**PROBLEM**
This exercise calls for a copy of every line in the listing below that carries the word "panels".
----
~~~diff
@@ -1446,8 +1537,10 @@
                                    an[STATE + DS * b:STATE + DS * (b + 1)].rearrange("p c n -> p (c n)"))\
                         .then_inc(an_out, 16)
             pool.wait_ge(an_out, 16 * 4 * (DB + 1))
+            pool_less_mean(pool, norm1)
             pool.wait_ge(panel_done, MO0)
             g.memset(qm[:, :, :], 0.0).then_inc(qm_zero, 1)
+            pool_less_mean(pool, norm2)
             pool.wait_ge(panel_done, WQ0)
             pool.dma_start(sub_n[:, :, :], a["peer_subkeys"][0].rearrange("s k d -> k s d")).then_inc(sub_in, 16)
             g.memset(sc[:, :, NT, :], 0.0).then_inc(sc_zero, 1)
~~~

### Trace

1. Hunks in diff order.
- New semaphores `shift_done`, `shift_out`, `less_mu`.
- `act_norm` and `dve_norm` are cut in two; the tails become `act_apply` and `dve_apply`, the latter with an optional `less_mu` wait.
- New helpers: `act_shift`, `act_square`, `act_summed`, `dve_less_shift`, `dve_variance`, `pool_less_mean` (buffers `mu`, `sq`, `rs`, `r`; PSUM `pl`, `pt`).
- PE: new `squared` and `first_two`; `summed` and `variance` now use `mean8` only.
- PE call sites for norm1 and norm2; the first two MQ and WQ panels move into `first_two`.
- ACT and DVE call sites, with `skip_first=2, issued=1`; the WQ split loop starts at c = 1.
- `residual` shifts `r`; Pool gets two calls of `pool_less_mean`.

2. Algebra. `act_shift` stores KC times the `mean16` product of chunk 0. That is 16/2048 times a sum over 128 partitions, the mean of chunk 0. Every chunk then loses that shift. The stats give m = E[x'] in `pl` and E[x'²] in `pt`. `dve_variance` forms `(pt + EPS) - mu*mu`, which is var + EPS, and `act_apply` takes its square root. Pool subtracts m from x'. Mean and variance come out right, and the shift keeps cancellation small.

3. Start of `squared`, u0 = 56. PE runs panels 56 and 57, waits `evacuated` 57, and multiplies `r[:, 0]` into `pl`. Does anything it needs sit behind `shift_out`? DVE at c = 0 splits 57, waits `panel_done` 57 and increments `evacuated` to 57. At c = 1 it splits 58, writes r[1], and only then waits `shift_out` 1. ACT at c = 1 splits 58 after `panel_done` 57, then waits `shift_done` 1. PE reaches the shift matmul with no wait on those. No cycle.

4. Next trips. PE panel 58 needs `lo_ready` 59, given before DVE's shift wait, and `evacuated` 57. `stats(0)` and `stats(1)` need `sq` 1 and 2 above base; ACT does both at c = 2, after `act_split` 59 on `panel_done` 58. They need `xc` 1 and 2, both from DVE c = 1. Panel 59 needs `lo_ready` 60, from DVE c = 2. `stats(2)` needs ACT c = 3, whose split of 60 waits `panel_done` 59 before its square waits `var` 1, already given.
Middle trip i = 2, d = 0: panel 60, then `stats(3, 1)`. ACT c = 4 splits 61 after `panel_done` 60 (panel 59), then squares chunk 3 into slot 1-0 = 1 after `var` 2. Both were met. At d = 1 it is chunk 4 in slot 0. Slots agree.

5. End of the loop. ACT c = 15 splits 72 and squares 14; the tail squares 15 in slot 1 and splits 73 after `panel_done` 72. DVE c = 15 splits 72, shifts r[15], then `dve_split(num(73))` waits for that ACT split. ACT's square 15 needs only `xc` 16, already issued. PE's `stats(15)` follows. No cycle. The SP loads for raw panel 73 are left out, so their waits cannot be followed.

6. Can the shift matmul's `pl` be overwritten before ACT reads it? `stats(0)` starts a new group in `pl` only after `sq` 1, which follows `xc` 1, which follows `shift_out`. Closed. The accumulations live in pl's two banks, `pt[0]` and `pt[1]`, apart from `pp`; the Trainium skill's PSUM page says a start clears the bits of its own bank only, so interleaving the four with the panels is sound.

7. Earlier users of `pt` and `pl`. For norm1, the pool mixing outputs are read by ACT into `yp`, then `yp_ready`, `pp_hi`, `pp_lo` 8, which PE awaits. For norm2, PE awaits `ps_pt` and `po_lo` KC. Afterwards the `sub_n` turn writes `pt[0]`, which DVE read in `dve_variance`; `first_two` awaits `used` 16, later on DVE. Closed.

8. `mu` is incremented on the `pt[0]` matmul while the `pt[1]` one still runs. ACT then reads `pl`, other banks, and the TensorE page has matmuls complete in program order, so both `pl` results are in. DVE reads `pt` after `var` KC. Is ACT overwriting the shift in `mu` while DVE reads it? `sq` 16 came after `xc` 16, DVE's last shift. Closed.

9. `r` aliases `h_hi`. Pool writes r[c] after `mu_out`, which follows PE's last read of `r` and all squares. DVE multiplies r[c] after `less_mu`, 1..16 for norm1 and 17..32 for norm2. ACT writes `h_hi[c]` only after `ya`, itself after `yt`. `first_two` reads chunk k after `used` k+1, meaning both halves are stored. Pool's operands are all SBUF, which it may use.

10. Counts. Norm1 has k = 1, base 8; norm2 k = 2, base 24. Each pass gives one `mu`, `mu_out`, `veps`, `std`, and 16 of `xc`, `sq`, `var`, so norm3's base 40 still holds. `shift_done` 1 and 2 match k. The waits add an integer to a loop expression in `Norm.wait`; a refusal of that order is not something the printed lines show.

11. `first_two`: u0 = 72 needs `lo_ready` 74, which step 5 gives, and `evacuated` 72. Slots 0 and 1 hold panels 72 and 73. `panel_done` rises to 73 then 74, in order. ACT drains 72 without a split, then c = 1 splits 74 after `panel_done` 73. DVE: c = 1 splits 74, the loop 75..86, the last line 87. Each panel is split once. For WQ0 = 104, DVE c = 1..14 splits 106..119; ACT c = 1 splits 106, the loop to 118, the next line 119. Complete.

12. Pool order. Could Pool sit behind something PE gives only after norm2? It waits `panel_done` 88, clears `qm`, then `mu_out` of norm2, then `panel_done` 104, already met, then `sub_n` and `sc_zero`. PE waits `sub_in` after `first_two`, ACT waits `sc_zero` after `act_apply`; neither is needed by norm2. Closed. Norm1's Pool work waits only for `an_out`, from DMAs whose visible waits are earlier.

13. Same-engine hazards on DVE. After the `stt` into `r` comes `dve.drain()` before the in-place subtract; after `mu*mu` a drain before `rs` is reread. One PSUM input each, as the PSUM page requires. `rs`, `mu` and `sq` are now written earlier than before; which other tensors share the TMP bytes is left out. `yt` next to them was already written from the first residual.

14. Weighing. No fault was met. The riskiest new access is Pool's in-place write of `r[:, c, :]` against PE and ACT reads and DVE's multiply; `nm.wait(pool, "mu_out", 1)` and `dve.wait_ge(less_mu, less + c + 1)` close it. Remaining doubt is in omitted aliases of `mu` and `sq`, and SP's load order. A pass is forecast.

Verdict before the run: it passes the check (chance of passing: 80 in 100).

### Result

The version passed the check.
----
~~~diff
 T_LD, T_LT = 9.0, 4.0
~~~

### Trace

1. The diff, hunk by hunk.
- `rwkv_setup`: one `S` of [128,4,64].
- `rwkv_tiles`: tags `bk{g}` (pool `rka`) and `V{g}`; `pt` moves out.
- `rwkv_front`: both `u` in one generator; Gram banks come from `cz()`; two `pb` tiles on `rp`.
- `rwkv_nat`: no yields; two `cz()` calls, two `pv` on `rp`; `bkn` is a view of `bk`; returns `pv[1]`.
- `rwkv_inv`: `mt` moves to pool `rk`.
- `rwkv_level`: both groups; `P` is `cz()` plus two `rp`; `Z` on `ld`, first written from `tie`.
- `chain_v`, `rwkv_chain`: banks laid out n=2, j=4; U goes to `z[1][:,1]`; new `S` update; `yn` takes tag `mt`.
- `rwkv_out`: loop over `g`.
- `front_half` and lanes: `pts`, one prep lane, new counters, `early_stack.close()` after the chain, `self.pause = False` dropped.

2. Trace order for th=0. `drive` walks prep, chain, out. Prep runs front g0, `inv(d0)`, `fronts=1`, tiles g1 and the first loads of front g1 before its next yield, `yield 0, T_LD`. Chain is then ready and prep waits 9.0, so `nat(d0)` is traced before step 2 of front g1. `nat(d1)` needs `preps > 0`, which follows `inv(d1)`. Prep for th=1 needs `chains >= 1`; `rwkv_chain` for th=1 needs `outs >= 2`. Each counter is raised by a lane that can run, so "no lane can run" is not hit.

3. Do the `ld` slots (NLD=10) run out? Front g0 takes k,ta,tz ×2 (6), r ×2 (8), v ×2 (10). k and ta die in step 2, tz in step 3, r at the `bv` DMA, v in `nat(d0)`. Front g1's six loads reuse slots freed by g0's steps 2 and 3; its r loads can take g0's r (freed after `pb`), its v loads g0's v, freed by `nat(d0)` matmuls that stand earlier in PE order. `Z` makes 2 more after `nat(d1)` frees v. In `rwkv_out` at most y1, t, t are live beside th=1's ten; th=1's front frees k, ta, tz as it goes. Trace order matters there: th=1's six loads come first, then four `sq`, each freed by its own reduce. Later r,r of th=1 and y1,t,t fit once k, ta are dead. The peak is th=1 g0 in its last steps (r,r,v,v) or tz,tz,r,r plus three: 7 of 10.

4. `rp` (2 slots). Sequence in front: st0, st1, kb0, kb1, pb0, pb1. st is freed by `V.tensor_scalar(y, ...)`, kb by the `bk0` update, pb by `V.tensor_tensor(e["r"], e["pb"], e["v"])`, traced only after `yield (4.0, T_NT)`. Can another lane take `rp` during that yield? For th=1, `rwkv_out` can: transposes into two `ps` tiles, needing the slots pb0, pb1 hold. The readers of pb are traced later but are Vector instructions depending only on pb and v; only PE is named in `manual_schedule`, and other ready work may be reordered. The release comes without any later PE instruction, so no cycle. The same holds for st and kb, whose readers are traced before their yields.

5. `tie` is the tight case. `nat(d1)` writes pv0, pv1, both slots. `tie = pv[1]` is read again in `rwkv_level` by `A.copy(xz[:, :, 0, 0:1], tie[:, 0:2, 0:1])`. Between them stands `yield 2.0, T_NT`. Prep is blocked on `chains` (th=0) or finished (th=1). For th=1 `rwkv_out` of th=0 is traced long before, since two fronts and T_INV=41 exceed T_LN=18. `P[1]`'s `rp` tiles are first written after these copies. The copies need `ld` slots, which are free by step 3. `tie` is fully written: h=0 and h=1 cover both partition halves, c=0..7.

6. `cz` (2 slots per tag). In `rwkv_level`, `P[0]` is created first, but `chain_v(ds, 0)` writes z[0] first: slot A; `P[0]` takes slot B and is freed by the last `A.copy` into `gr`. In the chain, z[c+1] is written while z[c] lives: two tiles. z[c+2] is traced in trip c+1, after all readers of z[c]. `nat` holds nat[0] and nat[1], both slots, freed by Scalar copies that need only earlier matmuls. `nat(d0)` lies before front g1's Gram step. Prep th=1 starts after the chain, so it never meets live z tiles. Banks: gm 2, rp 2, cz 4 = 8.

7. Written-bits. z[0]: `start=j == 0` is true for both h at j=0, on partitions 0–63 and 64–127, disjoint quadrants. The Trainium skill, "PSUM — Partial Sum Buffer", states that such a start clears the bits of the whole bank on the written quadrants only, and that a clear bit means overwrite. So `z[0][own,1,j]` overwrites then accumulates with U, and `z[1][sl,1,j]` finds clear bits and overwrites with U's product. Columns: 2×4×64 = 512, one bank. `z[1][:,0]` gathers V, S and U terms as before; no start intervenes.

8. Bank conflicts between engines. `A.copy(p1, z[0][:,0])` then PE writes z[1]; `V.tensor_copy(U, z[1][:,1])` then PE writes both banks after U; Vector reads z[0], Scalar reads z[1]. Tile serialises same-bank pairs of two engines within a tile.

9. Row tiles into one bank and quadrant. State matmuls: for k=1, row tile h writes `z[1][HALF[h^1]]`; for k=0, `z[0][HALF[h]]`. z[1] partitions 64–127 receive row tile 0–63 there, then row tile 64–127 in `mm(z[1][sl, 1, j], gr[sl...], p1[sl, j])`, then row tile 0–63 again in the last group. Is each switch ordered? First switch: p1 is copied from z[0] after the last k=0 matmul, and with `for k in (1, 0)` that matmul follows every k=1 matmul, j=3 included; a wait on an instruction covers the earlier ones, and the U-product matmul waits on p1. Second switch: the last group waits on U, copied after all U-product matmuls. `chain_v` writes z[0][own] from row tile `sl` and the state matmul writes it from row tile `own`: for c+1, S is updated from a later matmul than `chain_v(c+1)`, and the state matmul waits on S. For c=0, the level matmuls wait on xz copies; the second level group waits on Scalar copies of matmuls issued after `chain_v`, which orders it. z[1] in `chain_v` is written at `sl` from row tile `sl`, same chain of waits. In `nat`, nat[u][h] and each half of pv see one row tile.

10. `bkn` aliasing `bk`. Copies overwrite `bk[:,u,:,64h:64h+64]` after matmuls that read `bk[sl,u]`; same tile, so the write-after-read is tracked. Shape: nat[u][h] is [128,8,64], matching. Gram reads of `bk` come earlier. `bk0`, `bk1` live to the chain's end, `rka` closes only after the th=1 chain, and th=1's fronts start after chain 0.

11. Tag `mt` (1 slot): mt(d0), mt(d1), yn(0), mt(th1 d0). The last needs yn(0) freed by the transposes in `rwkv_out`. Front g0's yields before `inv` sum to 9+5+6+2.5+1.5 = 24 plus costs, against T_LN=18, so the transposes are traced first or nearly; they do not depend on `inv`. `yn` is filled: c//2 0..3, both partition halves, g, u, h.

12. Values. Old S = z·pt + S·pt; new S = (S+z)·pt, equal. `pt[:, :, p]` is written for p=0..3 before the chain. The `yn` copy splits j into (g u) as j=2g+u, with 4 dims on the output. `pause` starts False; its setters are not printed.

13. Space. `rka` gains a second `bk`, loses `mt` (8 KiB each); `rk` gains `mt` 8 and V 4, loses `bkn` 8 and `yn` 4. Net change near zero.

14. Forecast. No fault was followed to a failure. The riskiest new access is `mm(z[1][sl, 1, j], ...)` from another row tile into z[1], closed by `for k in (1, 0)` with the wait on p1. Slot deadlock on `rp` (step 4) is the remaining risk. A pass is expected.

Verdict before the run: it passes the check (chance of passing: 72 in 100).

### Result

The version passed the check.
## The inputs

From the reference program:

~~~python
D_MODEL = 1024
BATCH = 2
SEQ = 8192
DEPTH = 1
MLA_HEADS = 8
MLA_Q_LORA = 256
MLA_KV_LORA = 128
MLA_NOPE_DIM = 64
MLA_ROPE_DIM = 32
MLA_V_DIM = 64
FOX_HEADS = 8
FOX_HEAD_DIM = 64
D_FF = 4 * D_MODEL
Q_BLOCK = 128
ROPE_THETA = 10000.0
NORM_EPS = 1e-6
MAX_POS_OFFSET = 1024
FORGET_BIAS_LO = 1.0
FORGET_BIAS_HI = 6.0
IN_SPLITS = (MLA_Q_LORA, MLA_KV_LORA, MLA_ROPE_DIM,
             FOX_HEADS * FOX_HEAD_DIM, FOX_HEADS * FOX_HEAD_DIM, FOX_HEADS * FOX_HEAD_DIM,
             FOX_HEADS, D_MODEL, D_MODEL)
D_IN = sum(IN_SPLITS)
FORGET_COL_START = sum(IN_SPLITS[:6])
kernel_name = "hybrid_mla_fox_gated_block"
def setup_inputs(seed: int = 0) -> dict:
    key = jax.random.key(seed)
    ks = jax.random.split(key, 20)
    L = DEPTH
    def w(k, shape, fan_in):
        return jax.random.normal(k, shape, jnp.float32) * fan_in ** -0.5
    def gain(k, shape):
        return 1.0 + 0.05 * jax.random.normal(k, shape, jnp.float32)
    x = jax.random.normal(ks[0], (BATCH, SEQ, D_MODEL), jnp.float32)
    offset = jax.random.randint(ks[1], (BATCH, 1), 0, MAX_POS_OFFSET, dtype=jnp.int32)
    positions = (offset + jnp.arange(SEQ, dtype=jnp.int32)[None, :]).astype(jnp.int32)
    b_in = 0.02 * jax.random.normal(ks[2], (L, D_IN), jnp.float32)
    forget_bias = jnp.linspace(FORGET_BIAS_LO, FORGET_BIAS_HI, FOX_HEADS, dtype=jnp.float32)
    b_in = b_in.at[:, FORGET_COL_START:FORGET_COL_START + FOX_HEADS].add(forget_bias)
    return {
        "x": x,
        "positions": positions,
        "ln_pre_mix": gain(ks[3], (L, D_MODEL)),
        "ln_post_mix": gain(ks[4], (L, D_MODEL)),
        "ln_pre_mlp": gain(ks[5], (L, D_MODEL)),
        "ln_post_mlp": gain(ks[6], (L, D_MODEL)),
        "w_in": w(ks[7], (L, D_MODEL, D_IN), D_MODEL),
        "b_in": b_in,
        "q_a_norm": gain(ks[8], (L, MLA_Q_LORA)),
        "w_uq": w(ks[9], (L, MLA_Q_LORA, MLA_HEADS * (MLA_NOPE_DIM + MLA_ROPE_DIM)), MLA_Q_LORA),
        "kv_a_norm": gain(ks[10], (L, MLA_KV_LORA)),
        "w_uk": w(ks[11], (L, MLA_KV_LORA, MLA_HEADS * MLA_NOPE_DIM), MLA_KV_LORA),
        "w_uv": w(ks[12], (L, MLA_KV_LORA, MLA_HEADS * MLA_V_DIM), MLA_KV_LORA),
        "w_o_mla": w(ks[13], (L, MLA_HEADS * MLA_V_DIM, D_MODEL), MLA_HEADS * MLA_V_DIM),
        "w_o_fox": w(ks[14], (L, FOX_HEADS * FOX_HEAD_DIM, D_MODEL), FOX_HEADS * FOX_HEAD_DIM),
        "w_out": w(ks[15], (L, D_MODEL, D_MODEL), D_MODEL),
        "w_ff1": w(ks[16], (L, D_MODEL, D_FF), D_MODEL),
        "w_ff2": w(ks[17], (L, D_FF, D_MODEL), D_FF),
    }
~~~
----
**SOLUTION TO THIS EXERCISE**
- PE call sites for norm1 and norm2; the first two MQ and WQ panels move into `first_two`.
3. Start of `squared`, u0 = 56. PE runs panels 56 and 57, waits `evacuated` 57, and multiplies `r[:, 0]` into `pl`. Does anything it needs sit behind `shift_out`? DVE at c = 0 splits 57, waits `panel_done` 57 and increments `evacuated` to 57. At c = 1 it splits 58, writes r[1], and only then waits `shift_out` 1. ACT at c = 1 splits 58 after `panel_done` 57, then waits `shift_done` 1. PE reaches the shift matmul with no wait on those. No cycle.
6. Can the shift matmul's `pl` be overwritten before ACT reads it? `stats(0)` starts a new group in `pl` only after `sq` 1, which follows `xc` 1, which follows `shift_out`. Closed. The accumulations live in pl's two banks, `pt[0]` and `pt[1]`, apart from `pp`; the Trainium skill's PSUM page says a start clears the bits of its own bank only, so interleaving the four with the panels is sound.
11. `first_two`: u0 = 72 needs `lo_ready` 74, which step 5 gives, and `evacuated` 72. Slots 0 and 1 hold panels 72 and 73. `panel_done` rises to 73 then 74, in order. ACT drains 72 without a split, then c = 1 splits 74 after `panel_done` 73. DVE: c = 1 splits 74, the loop 75..86, the last line 87. Each panel is split once. For WQ0 = 104, DVE c = 1..14 splits 106..119; ACT c = 1 splits 106, the loop to 118, the next line 119. Complete.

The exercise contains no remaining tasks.